* **Your goal**
Below are records; count the lines that contain "first" and state only that count.

Records drawn from a dataset
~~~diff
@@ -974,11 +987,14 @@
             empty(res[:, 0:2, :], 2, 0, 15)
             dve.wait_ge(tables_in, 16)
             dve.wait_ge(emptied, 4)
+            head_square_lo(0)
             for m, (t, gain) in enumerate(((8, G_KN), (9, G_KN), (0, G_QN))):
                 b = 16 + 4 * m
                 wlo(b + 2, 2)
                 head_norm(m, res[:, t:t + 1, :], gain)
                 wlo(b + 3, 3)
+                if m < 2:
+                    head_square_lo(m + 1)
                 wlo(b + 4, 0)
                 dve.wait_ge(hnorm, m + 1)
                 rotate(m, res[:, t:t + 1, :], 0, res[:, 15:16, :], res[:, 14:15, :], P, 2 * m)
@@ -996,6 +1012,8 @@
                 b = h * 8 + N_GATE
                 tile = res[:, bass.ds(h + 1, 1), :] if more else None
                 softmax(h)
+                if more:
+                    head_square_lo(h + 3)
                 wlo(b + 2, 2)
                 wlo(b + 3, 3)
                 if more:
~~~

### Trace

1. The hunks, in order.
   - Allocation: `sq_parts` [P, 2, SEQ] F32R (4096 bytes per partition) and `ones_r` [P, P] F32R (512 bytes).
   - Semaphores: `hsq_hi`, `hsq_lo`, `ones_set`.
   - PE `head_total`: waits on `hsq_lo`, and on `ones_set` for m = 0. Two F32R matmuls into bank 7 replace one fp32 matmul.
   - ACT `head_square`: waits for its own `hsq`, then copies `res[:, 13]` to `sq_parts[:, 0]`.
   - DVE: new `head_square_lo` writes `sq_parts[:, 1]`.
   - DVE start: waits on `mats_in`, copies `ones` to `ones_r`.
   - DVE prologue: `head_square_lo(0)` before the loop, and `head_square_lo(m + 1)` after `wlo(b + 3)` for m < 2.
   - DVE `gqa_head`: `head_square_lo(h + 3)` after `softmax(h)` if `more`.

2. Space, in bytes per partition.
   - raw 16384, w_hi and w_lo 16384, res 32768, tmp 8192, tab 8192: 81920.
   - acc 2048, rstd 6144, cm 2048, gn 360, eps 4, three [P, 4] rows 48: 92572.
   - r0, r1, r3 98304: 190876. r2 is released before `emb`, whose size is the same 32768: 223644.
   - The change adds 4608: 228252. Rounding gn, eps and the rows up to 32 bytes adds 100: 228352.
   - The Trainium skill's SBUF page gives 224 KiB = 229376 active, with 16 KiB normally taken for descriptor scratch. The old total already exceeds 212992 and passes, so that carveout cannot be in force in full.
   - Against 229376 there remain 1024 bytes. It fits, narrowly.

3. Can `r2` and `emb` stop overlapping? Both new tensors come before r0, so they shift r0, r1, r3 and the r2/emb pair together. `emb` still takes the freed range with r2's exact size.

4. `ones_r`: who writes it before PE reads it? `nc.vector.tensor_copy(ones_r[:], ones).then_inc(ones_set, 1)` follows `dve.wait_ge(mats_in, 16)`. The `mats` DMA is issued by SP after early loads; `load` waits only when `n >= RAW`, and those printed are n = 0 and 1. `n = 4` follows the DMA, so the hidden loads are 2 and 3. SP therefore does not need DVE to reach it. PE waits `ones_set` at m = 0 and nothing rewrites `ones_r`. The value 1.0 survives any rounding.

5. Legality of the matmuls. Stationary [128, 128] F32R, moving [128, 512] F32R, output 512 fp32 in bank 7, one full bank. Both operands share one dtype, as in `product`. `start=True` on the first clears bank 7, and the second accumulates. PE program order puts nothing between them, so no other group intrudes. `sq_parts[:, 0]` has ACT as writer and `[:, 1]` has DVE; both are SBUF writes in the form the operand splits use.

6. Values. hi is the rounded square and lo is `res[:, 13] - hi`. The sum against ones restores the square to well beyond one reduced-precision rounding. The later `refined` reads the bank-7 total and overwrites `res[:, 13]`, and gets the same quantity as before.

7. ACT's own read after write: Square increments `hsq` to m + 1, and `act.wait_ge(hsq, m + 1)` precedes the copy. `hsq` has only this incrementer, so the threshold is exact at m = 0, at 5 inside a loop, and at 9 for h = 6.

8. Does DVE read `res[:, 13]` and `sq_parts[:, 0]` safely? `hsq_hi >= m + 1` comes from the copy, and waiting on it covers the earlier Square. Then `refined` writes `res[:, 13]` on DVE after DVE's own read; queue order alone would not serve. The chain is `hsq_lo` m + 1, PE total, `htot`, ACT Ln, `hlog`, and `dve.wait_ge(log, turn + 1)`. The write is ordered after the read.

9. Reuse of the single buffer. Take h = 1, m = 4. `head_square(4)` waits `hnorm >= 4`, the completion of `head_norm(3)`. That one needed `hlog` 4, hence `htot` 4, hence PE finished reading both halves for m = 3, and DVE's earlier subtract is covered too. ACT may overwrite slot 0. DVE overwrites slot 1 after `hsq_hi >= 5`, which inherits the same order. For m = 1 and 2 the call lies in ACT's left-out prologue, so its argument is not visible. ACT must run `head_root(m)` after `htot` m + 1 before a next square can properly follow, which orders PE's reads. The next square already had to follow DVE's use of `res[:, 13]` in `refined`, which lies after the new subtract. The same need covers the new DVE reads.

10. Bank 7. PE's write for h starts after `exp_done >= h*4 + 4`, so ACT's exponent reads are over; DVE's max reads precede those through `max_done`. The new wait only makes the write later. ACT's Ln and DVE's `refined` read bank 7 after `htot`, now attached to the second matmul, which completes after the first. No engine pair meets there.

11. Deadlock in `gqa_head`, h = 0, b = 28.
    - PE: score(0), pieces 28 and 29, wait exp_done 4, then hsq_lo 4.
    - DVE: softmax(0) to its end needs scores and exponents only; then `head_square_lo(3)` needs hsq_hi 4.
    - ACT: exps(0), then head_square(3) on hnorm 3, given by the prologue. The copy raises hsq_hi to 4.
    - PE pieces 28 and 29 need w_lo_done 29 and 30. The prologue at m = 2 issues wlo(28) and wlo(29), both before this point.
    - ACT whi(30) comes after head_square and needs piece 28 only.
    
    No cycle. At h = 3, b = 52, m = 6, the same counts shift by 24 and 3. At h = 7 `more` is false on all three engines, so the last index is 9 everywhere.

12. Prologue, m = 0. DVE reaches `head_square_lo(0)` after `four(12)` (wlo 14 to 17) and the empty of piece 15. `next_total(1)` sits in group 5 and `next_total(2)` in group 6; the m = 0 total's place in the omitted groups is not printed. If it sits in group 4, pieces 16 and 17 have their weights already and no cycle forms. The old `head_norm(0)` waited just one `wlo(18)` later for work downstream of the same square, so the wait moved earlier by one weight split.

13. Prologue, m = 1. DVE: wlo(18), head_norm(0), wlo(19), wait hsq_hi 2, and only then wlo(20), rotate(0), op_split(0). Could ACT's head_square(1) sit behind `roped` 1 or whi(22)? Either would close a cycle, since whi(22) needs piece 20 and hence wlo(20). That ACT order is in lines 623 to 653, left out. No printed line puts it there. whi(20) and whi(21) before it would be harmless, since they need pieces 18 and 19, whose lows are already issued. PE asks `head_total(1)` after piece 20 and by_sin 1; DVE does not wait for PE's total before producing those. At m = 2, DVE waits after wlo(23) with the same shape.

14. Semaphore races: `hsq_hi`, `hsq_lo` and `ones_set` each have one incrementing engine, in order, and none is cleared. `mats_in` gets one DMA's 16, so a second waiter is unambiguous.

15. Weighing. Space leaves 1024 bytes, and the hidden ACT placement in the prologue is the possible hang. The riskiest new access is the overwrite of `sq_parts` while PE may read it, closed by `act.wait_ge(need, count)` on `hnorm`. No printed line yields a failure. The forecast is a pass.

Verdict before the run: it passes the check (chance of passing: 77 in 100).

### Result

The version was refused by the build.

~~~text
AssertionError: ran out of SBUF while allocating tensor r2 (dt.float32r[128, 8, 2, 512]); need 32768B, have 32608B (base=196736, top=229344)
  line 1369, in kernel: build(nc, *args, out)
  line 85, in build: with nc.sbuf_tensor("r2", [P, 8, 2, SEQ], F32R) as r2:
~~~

* **Completed task**
2